### [TASK TO COMPLETE]
Within the listing below, the lines to output run from the one containing "counts to 2." through the one containing "4. Operands of"; copy them exactly and nothing else.

### [EXERCISE INPUTS]
++++++

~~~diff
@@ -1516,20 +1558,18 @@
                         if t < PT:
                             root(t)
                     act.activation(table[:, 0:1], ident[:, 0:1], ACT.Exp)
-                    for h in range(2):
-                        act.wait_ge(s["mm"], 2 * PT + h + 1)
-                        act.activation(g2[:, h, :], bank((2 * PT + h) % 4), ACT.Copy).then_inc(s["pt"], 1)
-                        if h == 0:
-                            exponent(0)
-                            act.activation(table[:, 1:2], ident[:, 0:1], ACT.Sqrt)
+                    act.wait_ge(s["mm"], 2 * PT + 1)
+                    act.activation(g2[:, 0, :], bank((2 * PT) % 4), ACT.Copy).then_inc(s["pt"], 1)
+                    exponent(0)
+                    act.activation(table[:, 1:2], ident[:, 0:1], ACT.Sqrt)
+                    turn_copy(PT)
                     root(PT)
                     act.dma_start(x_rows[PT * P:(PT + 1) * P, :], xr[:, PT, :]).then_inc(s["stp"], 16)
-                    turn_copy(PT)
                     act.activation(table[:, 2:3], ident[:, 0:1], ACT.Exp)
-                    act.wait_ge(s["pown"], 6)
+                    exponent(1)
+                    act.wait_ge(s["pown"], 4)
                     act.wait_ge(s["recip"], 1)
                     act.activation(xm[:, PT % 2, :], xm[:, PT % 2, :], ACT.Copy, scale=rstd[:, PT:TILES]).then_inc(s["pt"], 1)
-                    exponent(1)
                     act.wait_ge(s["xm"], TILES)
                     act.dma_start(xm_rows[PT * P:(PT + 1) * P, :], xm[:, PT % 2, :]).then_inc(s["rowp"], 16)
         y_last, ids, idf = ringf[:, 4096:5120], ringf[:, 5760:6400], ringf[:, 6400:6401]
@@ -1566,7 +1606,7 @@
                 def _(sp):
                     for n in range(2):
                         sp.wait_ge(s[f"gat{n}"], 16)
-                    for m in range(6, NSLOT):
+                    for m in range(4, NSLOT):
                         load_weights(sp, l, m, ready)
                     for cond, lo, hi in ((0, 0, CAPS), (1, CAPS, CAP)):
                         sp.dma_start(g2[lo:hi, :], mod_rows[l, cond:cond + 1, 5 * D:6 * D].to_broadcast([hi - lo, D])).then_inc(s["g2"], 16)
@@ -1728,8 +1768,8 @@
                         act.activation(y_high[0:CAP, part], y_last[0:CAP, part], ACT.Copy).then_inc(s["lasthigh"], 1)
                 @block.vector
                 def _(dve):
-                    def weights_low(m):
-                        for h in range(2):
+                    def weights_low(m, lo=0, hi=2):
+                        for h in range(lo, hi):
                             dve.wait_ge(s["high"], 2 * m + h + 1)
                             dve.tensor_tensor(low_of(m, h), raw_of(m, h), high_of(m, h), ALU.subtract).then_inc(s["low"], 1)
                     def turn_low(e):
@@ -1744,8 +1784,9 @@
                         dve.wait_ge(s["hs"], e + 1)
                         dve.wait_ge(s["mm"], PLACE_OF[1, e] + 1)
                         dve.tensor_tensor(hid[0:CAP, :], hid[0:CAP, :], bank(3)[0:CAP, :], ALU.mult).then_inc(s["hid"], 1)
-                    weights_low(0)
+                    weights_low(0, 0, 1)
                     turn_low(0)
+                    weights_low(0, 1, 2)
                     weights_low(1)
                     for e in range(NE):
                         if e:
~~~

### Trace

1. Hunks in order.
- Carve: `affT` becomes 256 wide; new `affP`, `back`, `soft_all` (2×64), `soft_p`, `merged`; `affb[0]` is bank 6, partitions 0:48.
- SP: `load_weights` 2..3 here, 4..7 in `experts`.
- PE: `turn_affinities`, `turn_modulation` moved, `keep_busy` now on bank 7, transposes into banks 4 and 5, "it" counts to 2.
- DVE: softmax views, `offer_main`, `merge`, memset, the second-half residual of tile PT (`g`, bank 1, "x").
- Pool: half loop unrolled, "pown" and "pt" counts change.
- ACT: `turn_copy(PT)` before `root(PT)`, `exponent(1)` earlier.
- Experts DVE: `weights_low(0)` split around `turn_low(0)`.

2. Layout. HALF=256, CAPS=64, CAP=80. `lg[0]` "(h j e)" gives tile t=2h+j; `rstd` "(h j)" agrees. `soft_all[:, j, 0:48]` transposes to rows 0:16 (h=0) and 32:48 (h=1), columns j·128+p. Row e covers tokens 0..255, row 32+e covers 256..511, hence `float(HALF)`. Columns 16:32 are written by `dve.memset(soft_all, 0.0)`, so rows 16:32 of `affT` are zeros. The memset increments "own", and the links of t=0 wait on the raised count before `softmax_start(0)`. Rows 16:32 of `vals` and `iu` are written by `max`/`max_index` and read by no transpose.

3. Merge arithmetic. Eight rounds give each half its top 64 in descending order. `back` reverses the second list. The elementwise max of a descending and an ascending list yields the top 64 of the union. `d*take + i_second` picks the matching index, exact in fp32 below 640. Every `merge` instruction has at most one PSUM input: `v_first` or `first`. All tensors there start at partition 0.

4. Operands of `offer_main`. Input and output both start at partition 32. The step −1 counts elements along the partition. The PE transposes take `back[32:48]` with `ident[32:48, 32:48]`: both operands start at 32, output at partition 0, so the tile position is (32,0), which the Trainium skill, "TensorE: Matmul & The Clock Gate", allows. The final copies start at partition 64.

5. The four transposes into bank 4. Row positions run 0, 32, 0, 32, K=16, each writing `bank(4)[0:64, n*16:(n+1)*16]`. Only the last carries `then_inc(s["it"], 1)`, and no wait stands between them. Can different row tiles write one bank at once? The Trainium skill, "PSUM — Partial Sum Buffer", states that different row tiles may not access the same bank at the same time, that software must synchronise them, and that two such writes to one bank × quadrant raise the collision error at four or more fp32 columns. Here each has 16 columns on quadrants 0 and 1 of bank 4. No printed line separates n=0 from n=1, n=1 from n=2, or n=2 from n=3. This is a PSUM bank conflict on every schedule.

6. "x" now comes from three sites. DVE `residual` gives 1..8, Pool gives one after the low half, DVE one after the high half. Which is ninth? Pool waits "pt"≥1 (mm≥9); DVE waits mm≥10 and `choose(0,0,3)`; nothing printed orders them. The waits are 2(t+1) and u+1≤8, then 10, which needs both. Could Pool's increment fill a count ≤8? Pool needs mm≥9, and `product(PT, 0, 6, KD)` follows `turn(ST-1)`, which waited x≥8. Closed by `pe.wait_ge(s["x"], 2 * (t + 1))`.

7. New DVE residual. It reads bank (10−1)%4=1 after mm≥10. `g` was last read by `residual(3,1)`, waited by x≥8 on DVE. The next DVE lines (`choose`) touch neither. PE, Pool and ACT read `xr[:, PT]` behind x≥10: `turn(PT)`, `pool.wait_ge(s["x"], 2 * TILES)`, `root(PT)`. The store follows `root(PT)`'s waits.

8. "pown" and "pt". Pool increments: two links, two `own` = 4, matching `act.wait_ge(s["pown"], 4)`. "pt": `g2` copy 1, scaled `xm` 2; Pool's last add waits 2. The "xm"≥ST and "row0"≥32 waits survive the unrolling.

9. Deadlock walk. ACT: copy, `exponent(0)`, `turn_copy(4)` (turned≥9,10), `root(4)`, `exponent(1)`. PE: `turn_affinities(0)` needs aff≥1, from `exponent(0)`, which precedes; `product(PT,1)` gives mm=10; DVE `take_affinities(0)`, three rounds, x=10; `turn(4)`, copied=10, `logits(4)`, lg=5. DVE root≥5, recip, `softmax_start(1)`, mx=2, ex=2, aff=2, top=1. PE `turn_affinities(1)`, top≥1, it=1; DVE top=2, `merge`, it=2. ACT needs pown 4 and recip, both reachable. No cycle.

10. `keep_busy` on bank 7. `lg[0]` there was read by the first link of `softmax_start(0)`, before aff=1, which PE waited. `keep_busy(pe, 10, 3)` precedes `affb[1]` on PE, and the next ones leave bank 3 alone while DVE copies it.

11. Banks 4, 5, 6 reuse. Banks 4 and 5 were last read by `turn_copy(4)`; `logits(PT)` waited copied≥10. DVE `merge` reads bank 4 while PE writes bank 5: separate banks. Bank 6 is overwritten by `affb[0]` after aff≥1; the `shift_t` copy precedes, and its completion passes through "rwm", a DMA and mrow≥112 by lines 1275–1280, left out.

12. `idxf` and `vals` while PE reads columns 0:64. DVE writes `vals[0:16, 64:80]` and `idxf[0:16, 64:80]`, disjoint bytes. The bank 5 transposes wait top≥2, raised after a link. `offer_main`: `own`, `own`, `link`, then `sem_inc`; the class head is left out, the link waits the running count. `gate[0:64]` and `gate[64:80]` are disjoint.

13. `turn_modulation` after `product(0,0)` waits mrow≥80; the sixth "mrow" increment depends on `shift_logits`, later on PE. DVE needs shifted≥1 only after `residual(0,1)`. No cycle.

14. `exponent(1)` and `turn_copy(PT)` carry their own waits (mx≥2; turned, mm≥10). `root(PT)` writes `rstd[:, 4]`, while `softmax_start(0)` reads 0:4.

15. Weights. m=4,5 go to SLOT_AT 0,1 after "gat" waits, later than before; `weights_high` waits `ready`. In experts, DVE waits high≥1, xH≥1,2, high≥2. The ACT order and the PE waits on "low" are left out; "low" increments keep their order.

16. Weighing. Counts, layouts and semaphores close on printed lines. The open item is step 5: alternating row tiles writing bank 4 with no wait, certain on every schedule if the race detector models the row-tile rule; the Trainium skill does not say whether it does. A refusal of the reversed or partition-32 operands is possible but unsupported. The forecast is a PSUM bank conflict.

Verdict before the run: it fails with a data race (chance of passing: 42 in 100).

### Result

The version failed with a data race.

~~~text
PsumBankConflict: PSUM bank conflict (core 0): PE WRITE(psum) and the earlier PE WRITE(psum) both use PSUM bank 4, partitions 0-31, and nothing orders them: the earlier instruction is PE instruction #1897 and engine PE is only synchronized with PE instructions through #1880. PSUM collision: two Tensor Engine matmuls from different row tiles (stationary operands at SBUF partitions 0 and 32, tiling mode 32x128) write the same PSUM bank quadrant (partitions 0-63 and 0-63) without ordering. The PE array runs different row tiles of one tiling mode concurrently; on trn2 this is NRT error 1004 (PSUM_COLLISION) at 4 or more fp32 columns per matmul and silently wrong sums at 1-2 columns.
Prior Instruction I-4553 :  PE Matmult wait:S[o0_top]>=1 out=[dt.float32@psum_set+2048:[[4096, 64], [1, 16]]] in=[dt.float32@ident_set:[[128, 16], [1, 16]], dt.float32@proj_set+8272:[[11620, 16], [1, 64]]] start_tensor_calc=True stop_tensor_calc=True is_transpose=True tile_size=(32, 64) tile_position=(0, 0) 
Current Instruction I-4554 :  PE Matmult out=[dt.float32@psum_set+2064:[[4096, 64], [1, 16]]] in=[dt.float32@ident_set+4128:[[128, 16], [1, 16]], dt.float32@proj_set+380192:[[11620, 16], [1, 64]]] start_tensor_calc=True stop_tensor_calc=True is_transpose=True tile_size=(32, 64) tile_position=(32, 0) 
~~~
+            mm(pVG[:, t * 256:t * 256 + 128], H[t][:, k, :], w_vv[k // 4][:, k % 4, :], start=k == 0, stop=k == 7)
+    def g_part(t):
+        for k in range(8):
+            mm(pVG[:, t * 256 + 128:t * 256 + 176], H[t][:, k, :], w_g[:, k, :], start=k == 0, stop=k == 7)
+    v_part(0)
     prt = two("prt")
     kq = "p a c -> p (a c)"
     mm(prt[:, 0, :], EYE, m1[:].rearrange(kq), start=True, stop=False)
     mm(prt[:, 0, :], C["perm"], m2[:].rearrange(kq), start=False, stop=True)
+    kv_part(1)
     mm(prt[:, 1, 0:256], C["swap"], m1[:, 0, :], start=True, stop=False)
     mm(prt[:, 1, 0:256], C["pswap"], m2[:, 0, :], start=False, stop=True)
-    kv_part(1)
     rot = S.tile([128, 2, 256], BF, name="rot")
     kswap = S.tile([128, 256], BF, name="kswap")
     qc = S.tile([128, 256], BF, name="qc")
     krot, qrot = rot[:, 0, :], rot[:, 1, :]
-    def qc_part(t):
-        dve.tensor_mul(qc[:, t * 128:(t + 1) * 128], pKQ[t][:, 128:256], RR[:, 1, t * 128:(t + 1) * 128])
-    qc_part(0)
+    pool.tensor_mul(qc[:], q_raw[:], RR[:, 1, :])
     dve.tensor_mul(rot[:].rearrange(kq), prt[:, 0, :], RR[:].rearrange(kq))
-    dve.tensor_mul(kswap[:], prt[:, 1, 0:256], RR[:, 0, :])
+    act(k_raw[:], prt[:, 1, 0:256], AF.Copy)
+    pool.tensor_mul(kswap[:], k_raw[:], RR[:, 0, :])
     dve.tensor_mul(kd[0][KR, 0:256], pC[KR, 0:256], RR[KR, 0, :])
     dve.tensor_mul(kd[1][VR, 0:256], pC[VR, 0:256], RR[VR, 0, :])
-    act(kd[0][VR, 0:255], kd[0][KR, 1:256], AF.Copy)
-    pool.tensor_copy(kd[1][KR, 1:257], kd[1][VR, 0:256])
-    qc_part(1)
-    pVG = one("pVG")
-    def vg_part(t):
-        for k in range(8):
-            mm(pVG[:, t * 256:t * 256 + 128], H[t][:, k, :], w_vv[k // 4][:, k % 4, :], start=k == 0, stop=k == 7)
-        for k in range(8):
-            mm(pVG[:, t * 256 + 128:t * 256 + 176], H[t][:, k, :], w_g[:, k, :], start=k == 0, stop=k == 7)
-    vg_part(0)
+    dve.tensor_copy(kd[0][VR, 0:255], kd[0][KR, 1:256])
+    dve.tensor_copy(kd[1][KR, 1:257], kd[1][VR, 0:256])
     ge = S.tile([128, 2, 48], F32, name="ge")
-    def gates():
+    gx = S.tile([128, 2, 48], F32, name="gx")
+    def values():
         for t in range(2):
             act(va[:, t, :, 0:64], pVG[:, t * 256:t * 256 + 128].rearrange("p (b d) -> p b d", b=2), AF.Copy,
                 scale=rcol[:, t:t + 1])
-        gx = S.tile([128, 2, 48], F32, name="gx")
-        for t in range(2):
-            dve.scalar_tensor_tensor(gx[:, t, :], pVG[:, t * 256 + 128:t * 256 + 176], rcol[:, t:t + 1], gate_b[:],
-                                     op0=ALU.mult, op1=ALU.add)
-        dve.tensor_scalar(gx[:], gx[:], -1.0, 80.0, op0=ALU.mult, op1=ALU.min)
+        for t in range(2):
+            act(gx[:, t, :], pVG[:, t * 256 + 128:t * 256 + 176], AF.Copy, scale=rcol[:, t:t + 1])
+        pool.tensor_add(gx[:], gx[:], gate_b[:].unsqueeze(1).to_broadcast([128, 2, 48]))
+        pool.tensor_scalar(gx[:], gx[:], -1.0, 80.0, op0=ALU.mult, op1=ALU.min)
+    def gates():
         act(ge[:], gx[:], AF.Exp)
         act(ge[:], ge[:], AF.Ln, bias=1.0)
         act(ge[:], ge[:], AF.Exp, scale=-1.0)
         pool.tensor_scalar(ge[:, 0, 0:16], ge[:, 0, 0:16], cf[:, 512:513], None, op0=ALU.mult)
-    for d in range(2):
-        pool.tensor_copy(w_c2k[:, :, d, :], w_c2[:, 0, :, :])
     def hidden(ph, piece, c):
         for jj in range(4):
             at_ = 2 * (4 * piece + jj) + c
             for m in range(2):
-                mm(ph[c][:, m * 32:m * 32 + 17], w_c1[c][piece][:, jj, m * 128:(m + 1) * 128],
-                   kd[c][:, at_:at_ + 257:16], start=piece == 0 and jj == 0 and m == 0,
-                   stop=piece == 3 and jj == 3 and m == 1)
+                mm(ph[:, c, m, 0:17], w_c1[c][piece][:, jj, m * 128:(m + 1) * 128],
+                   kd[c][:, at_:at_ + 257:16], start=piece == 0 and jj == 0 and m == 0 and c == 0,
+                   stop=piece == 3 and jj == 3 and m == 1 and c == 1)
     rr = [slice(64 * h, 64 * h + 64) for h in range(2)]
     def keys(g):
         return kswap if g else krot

++++++

### [SOLUTION TO THIS EXERCISE]
- PE: `turn_affinities`, `turn_modulation` moved, `keep_busy` now on bank 7, transposes into banks 4 and 5, "it" counts to 2.
- DVE: softmax views, `offer_main`, `merge`, memset, the second-half residual of tile PT (`g`, bank 1, "x").
- Pool: half loop unrolled, "pown" and "pt" counts change.
- ACT: `turn_copy(PT)` before `root(PT)`, `exponent(1)` earlier.
- Experts DVE: `weights_low(0)` split around `turn_low(0)`.

2. Layout. HALF=256, CAPS=64, CAP=80. `lg[0]` "(h j e)" gives tile t=2h+j; `rstd` "(h j)" agrees. `soft_all[:, j, 0:48]` transposes to rows 0:16 (h=0) and 32:48 (h=1), columns j·128+p. Row e covers tokens 0..255, row 32+e covers 256..511, hence `float(HALF)`. Columns 16:32 are written by `dve.memset(soft_all, 0.0)`, so rows 16:32 of `affT` are zeros. The memset increments "own", and the links of t=0 wait on the raised count before `softmax_start(0)`. Rows 16:32 of `vals` and `iu` are written by `max`/`max_index` and read by no transpose.

3. Merge arithmetic. Eight rounds give each half its top 64 in descending order. `back` reverses the second list. The elementwise max of a descending and an ascending list yields the top 64 of the union. `d*take + i_second` picks the matching index, exact in fp32 below 640. Every `merge` instruction has at most one PSUM input: `v_first` or `first`. All tensors there start at partition 0.

4. Operands of `offer_main`. Input and output both start at partition 32. The step −1 counts elements along the partition. The PE transposes take `back[32:48]` with `ident[32:48, 32:48]`: both operands start at 32, output at partition 0, so the tile position is (32,0), which the Trainium skill, "TensorE: Matmul & The Clock Gate", allows. The final copies start at partition 64.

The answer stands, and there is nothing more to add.